§ EXERCISE DESCRIPTION:
Of the lines in the data below, write out exactly those from the one holding "SSD_HEAD_DIM = 64" through the one holding "IN_DIM = sum(IN_SPLITS)", both included.
---
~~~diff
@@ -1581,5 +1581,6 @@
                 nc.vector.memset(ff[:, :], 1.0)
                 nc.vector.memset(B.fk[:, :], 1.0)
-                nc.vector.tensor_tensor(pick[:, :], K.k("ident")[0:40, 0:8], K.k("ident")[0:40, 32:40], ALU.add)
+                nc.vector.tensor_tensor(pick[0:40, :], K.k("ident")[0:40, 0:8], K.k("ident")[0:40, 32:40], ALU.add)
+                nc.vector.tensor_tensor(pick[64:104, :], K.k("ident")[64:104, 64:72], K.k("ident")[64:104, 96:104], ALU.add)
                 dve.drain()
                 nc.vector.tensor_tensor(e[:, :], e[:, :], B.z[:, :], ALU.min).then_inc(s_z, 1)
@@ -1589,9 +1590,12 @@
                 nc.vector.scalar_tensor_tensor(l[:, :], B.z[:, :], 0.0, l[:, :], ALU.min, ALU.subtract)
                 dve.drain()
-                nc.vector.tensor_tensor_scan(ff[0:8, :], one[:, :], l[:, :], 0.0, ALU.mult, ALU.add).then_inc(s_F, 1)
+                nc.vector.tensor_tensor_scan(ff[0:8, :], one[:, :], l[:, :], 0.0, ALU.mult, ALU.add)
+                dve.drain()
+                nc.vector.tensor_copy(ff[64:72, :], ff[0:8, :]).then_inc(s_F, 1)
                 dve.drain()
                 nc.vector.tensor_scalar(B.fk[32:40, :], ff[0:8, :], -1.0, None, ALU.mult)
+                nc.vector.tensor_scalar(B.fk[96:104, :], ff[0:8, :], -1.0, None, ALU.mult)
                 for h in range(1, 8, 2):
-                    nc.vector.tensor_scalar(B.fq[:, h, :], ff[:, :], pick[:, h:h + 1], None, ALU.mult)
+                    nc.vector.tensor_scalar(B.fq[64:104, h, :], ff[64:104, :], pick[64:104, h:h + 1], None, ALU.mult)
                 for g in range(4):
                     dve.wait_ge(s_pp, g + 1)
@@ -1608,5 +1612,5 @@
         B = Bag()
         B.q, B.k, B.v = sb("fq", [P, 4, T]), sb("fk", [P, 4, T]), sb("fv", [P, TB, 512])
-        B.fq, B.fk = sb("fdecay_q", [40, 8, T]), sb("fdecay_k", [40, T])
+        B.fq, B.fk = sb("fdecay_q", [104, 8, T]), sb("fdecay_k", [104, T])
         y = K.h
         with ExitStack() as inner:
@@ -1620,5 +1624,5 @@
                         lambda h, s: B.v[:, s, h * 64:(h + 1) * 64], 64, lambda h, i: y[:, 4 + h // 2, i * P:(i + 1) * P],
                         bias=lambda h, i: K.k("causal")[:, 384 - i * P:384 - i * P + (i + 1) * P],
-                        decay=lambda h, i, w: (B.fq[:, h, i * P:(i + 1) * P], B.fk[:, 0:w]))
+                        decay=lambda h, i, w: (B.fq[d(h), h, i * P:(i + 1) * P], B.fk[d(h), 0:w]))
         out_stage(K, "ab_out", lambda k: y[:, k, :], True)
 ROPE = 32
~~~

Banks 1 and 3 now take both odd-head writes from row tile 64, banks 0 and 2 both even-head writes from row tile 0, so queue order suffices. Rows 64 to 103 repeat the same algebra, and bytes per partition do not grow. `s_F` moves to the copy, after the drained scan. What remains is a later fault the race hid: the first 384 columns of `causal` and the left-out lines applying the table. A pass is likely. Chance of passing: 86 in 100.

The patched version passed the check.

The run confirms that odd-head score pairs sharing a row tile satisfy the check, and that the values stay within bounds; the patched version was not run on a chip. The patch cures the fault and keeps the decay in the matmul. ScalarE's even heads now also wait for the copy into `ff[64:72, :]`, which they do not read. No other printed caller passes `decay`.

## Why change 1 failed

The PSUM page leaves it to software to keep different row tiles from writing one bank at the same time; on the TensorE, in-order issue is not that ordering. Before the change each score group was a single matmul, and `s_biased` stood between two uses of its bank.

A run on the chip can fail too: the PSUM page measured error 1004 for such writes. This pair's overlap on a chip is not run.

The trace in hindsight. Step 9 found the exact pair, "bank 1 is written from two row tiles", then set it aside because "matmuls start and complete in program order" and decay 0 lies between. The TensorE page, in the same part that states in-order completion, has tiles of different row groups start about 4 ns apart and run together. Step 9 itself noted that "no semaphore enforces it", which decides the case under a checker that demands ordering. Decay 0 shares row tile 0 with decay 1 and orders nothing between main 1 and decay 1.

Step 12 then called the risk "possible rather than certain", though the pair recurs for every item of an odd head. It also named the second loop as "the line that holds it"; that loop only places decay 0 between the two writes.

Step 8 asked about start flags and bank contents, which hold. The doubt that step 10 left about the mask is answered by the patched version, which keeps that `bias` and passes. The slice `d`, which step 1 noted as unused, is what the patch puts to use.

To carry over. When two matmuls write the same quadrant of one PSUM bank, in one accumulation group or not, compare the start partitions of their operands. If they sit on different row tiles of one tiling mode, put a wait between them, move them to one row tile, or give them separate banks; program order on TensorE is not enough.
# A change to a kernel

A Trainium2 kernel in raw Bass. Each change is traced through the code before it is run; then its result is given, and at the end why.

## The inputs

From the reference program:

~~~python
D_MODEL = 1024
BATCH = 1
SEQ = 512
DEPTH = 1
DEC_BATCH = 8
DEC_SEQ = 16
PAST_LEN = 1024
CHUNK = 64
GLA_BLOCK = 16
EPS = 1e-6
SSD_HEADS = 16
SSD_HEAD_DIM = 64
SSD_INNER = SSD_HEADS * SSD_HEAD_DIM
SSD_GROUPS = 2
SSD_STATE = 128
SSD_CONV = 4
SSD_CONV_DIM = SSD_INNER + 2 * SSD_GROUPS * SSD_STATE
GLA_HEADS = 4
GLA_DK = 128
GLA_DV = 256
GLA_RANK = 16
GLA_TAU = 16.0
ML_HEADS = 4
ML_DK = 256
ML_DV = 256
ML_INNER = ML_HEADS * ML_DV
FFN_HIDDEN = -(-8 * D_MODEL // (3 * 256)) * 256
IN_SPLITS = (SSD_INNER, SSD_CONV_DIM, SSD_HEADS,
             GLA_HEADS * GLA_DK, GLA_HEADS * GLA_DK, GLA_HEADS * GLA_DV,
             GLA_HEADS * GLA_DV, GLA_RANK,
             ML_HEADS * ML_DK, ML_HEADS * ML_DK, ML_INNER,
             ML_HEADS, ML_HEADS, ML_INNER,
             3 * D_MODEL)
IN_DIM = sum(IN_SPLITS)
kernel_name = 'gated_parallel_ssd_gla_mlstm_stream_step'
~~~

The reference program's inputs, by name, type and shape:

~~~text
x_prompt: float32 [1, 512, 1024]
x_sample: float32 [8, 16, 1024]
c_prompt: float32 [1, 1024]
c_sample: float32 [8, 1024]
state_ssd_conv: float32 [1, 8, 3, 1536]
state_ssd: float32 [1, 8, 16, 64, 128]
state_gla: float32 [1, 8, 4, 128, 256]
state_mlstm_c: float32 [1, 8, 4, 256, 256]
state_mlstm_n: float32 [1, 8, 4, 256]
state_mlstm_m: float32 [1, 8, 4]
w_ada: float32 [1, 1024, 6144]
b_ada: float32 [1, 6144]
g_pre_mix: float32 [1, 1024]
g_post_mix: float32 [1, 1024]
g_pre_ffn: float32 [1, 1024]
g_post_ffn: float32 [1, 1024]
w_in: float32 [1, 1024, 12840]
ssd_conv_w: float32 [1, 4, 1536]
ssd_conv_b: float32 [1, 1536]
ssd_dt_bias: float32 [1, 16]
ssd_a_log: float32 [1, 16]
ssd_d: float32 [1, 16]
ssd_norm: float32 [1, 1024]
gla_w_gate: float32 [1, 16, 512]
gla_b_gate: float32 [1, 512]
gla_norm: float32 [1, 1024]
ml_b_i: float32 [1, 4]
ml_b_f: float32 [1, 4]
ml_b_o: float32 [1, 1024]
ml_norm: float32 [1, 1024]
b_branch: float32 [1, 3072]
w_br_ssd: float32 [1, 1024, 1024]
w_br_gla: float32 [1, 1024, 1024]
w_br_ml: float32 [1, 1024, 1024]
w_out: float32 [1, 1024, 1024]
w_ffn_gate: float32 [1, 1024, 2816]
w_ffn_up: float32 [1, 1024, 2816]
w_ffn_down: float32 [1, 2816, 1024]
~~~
---
§ ANSWER SPACE:
SSD_HEAD_DIM = 64
SSD_INNER = SSD_HEADS * SSD_HEAD_DIM
SSD_GROUPS = 2
SSD_STATE = 128
SSD_CONV = 4
SSD_CONV_DIM = SSD_INNER + 2 * SSD_GROUPS * SSD_STATE
GLA_HEADS = 4
GLA_DK = 128
GLA_DV = 256
GLA_RANK = 16
GLA_TAU = 16.0
ML_HEADS = 4
ML_DK = 256
ML_DV = 256
ML_INNER = ML_HEADS * ML_DV
FFN_HIDDEN = -(-8 * D_MODEL // (3 * 256)) * 256
IN_SPLITS = (SSD_INNER, SSD_CONV_DIM, SSD_HEADS,
             GLA_HEADS * GLA_DK, GLA_HEADS * GLA_DK, GLA_HEADS * GLA_DV,
             GLA_HEADS * GLA_DV, GLA_RANK,
             ML_HEADS * ML_DK, ML_HEADS * ML_DK, ML_INNER,
             ML_HEADS, ML_HEADS, ML_INNER,
             3 * D_MODEL)
IN_DIM = sum(IN_SPLITS)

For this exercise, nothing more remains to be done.